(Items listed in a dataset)
-----

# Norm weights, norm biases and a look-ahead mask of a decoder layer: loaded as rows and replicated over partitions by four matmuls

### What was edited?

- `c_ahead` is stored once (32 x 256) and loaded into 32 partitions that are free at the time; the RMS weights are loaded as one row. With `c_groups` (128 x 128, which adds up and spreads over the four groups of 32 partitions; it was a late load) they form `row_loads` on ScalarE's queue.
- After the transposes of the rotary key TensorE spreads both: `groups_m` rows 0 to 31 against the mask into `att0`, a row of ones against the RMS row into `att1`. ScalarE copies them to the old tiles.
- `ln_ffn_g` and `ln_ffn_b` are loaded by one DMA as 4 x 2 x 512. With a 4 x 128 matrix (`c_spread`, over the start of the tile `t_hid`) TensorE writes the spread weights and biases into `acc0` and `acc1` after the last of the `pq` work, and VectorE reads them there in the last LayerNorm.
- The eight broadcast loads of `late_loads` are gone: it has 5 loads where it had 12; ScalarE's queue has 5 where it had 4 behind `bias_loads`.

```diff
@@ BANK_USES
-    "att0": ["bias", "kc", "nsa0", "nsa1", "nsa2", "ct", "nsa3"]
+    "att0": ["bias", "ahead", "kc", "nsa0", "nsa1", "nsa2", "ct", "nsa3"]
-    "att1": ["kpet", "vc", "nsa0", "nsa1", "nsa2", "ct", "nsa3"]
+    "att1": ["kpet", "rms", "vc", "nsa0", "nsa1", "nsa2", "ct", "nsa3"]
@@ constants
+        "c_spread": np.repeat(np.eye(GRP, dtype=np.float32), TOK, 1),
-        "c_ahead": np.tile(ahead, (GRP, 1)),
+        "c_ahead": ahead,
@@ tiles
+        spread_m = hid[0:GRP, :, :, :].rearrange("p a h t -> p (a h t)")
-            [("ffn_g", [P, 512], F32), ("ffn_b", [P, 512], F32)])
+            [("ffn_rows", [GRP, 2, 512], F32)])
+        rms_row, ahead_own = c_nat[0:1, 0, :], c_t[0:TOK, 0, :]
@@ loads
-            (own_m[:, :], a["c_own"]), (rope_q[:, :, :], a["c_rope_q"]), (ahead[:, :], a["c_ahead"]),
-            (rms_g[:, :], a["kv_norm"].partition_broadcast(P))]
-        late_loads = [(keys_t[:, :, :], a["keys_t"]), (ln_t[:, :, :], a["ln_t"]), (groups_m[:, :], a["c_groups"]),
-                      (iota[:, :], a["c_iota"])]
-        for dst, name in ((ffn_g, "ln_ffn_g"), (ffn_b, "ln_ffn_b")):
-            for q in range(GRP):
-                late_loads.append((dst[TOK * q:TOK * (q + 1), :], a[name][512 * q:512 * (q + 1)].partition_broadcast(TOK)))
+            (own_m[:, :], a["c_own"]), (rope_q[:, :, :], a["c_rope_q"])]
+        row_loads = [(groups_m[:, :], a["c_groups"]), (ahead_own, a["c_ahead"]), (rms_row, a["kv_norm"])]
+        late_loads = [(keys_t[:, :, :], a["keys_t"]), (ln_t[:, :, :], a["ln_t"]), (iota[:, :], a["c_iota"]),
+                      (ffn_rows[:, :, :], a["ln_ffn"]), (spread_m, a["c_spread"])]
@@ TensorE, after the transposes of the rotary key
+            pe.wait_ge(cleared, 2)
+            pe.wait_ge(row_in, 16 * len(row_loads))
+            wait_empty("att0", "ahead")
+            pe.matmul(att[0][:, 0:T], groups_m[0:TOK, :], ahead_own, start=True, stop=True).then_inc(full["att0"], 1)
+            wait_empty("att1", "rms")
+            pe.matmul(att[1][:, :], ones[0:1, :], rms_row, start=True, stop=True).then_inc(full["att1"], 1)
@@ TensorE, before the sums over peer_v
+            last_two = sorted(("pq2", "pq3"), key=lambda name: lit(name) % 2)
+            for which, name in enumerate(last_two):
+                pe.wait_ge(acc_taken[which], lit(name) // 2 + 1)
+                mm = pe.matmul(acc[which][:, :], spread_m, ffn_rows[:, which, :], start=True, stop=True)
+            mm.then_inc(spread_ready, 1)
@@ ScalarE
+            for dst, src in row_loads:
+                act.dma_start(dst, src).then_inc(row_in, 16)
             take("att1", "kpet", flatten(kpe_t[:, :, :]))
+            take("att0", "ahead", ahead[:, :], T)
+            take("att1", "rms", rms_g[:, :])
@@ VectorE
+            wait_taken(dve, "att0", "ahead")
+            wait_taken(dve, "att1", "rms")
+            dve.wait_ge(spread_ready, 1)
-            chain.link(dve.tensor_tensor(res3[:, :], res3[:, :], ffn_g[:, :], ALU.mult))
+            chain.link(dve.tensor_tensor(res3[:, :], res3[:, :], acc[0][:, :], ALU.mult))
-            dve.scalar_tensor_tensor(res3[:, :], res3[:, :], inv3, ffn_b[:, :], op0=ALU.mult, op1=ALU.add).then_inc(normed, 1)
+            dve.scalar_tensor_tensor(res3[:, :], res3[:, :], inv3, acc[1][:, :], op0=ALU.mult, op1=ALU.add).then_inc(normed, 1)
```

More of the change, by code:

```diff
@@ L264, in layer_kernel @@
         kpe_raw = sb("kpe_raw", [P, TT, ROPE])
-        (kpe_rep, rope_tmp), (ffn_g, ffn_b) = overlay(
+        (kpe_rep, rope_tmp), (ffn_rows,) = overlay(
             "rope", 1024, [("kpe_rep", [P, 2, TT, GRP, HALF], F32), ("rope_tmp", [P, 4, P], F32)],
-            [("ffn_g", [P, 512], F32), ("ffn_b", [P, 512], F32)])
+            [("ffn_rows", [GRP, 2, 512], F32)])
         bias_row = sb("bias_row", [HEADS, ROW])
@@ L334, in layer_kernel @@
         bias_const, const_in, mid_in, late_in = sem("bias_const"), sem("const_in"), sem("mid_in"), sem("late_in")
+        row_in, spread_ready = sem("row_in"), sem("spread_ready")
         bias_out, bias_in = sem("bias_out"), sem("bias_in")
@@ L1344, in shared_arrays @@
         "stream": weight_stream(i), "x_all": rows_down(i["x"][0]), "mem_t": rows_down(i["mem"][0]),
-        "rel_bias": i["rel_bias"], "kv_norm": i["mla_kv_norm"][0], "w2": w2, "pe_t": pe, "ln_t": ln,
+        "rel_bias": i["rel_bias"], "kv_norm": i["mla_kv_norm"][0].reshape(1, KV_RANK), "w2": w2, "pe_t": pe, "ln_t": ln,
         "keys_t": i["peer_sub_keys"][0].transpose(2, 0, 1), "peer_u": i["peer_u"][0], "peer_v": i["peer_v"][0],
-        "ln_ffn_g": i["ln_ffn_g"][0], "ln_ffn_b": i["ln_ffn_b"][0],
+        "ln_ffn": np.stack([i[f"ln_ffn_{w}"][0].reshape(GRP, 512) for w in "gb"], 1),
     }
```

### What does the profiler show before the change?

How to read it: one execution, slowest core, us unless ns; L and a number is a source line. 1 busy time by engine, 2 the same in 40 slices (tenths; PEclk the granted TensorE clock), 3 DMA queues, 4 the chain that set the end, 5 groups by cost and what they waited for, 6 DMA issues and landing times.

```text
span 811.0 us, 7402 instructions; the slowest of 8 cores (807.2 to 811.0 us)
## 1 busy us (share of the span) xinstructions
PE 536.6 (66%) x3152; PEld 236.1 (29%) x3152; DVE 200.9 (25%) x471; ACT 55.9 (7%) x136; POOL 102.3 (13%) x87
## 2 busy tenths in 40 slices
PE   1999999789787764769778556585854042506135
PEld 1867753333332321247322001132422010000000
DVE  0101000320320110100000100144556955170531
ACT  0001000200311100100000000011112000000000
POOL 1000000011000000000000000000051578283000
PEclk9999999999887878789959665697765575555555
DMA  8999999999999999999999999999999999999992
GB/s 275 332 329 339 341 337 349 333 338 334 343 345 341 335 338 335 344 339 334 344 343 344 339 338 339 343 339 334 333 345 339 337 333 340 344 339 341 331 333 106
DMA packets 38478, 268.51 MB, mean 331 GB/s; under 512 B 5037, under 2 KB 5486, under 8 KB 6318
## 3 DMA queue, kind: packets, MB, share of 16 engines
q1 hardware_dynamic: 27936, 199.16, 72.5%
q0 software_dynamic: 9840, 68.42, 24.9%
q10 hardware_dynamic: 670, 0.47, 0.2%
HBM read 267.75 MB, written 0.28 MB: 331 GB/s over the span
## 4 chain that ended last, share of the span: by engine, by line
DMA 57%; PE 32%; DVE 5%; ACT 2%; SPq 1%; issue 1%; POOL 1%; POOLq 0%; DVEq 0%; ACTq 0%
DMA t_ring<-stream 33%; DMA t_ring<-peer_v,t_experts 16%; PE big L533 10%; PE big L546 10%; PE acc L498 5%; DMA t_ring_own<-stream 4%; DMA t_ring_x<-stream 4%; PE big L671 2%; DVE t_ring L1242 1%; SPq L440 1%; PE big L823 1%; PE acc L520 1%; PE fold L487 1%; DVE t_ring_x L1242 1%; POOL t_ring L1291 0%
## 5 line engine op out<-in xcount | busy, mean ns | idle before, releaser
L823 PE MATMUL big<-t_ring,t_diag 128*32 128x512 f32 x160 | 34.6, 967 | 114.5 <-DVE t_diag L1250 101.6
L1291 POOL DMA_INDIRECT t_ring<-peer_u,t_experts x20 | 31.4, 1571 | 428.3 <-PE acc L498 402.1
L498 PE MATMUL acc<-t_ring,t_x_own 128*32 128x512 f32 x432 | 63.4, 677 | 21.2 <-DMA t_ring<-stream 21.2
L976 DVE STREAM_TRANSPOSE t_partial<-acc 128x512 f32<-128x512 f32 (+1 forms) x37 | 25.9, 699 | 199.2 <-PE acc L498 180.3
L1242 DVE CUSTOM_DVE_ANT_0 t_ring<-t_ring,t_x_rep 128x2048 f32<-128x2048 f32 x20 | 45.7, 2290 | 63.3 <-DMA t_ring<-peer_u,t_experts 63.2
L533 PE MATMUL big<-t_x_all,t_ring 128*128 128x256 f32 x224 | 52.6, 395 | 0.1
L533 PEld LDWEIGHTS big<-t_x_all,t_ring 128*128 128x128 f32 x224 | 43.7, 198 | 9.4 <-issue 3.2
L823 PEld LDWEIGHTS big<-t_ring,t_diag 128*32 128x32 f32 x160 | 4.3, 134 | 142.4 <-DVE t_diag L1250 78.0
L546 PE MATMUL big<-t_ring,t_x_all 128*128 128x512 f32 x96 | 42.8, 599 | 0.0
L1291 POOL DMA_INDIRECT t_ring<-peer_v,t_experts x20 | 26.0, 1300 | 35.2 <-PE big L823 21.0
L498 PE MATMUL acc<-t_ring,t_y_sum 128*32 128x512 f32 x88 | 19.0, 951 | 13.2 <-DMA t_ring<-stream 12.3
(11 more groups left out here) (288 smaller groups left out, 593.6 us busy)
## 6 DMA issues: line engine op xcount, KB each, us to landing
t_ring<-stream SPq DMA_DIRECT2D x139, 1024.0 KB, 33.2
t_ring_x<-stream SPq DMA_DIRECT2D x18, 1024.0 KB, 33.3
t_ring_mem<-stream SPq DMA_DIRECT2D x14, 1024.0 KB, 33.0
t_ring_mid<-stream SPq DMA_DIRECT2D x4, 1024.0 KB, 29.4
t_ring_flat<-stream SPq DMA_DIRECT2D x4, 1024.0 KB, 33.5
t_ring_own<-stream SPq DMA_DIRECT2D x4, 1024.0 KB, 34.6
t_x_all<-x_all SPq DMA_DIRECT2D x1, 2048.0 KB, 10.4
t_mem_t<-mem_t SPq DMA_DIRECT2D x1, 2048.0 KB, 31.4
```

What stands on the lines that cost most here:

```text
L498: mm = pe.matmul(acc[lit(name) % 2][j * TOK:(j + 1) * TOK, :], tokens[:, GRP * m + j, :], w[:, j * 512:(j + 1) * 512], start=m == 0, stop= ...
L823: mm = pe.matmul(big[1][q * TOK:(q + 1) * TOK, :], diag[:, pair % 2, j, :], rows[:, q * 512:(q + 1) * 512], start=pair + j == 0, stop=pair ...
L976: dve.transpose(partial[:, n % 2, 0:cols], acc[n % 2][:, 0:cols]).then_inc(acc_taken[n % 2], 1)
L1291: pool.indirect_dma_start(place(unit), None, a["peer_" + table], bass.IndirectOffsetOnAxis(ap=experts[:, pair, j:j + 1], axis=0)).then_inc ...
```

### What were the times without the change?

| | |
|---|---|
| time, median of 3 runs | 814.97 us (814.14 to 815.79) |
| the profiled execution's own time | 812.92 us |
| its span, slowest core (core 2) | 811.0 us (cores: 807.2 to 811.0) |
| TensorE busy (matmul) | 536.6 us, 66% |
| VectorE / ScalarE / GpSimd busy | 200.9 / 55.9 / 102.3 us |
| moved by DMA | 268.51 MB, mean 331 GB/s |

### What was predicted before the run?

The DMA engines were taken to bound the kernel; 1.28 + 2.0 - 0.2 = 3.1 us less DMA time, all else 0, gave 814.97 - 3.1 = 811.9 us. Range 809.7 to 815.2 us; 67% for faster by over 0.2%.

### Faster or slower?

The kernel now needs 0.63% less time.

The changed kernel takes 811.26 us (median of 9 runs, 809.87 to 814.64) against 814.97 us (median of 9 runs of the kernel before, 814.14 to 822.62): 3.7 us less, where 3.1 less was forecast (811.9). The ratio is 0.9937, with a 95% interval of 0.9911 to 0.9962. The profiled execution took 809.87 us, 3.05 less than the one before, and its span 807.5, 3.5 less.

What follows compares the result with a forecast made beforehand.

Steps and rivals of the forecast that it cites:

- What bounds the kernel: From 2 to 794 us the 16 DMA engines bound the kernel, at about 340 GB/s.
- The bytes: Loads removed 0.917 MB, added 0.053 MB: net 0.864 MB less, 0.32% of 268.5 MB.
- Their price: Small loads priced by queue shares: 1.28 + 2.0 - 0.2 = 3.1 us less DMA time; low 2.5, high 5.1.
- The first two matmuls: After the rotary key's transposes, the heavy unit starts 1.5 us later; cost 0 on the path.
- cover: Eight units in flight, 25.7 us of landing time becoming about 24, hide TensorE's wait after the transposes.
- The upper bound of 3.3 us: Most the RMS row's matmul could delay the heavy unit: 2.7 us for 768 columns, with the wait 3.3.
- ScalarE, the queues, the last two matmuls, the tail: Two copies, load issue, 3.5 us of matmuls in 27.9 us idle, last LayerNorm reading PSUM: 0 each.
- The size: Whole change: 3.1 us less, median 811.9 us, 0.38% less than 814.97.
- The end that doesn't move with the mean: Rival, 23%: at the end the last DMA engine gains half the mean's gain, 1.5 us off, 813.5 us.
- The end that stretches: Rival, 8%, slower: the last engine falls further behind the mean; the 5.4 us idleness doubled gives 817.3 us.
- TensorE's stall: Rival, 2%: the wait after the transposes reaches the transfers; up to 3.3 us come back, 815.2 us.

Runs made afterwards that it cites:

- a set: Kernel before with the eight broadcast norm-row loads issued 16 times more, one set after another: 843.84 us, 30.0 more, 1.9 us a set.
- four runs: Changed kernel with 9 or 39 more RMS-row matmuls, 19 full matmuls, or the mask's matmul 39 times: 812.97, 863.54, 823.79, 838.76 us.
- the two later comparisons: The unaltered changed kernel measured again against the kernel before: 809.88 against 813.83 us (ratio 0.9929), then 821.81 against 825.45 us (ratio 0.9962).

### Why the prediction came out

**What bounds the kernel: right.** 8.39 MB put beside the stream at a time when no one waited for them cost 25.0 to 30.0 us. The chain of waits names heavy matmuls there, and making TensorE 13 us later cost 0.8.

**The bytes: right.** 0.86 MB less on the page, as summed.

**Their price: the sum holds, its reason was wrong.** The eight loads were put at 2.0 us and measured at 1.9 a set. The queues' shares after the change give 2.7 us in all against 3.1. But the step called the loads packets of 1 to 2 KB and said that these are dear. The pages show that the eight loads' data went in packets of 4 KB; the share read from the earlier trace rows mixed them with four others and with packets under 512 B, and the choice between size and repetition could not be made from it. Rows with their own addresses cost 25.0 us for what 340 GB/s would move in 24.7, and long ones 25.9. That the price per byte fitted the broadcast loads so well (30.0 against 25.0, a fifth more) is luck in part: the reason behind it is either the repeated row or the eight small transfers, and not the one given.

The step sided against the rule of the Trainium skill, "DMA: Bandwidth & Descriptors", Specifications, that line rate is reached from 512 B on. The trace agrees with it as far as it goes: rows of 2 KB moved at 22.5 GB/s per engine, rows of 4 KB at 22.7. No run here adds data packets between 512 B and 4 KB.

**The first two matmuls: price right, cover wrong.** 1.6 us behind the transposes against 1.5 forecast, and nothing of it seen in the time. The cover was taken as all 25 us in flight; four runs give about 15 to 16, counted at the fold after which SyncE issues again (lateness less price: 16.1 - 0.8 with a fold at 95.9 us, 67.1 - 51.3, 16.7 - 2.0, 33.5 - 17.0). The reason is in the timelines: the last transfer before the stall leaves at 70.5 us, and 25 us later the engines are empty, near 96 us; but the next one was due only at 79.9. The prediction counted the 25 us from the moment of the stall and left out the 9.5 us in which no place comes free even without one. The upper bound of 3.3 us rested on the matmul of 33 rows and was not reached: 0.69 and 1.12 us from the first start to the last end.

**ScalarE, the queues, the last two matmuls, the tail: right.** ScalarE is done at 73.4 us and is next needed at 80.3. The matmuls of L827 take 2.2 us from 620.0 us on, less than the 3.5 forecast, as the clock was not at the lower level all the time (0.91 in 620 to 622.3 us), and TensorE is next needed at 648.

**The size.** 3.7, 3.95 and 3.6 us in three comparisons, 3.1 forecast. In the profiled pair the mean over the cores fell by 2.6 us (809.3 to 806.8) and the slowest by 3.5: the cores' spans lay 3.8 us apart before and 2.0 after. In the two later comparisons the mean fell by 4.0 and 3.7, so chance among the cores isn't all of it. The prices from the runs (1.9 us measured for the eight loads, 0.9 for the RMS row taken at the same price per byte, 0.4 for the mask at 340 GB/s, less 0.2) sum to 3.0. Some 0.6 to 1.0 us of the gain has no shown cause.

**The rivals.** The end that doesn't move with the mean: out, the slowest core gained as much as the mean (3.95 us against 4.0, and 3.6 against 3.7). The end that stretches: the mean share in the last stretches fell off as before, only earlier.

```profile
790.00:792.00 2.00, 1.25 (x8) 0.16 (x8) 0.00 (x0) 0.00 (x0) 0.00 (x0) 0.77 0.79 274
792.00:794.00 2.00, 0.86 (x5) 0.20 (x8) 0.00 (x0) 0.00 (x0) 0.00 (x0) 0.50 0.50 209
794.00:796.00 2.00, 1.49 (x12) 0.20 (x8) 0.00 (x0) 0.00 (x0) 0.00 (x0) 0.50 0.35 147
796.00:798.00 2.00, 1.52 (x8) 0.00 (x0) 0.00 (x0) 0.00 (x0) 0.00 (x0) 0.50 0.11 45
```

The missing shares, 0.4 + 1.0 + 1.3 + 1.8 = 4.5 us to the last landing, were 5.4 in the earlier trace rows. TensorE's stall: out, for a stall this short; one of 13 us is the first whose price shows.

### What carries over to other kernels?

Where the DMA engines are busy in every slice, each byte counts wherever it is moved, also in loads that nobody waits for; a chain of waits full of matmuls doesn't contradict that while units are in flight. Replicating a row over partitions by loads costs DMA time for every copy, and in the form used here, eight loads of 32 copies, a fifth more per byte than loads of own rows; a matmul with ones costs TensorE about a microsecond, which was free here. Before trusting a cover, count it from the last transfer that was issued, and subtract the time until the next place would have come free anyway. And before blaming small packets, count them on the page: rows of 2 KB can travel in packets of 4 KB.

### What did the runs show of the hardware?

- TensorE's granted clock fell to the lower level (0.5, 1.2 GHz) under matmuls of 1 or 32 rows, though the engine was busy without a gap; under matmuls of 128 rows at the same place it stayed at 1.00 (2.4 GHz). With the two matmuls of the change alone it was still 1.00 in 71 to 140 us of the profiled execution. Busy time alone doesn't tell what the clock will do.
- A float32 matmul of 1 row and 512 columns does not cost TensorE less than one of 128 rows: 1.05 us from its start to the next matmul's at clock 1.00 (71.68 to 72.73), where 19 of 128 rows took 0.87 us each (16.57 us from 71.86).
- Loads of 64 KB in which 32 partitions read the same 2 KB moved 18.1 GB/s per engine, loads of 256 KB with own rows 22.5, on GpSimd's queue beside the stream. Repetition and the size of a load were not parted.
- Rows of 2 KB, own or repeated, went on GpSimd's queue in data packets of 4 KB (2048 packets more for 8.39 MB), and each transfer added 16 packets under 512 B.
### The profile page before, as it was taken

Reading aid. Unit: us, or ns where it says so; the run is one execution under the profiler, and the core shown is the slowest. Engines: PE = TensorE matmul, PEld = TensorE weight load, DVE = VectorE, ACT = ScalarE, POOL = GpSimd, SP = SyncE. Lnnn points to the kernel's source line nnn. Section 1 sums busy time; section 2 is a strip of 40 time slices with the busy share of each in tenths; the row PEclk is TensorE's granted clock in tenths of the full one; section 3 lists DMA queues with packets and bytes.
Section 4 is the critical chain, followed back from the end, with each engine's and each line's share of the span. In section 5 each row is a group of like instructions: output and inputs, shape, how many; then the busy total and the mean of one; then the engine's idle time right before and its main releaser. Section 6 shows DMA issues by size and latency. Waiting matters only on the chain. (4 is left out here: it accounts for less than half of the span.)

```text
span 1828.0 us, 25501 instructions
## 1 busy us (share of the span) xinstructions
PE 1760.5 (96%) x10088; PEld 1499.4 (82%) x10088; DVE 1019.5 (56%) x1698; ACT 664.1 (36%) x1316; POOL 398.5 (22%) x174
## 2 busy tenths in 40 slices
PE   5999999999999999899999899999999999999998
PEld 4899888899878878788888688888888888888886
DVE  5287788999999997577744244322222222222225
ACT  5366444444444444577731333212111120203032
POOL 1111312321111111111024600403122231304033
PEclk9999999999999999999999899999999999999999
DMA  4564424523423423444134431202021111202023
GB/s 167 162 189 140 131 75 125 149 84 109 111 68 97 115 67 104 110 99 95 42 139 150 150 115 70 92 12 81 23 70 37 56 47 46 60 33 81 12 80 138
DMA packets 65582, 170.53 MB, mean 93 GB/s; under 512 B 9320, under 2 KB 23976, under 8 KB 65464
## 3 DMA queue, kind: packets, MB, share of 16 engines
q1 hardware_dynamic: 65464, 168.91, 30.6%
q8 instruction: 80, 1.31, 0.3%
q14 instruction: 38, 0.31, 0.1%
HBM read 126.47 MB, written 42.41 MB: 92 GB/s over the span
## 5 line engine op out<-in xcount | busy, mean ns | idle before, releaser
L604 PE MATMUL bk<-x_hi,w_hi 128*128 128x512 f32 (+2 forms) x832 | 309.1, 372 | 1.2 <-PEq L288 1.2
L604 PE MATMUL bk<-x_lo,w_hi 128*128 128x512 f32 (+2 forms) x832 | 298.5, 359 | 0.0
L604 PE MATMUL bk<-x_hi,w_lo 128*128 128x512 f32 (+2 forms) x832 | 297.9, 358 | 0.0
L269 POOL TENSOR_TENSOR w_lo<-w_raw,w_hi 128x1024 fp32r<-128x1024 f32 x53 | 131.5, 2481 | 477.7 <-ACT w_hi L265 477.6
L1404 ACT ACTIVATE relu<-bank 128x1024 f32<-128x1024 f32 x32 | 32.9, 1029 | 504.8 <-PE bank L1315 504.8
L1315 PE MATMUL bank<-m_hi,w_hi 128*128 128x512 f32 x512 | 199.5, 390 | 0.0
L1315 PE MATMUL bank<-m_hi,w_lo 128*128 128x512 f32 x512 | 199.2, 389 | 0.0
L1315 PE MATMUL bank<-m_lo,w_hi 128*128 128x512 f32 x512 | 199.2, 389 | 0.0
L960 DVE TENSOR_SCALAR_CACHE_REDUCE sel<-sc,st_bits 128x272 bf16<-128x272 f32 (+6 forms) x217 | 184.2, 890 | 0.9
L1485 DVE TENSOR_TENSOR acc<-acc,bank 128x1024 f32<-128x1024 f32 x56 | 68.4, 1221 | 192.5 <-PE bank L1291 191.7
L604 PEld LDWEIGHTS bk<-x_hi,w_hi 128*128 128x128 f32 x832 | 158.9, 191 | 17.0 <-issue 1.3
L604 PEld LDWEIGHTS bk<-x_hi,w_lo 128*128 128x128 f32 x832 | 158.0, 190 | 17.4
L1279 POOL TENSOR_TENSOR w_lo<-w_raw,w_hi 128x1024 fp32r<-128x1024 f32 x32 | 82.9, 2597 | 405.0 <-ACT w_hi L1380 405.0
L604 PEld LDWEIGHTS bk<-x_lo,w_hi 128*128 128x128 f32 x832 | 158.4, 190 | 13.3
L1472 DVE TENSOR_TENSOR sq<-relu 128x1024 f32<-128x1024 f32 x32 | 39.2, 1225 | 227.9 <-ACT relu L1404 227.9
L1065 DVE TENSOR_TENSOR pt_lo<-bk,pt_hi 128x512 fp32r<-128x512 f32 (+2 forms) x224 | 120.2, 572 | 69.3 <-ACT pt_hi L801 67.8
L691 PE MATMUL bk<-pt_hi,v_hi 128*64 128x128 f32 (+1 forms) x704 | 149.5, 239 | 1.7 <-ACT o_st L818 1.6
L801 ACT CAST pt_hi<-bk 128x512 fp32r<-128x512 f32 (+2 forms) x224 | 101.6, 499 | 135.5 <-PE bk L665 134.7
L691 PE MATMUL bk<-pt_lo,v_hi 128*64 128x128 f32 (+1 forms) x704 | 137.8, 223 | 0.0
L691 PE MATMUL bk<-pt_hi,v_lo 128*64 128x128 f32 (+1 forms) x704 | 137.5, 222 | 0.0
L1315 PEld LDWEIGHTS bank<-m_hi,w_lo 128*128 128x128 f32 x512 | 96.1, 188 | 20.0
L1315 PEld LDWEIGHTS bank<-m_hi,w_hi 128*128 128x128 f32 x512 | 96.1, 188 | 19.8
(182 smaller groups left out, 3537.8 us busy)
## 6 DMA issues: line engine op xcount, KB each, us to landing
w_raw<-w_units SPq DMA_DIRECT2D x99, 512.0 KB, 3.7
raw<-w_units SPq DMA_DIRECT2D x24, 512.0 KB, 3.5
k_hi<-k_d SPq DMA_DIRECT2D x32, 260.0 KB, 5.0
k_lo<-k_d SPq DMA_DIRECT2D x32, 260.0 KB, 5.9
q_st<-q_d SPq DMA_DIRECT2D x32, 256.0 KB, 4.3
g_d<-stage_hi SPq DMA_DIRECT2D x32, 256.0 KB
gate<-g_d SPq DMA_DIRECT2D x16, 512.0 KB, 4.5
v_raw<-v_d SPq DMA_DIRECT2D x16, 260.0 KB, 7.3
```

-----

ASSIGNMENT
Filter the data above by the word "added" and copy every line that matches.

REPLY TO THE EXERCISE
- The bytes: Loads removed 0.917 MB, added 0.053 MB: net 0.864 MB less, 0.32% of 268.5 MB.
- Rows of 2 KB, own or repeated, went on GpSimd's queue in data packets of 4 KB (2048 packets more for 8.39 MB), and each transfer added 16 packets under 512 B.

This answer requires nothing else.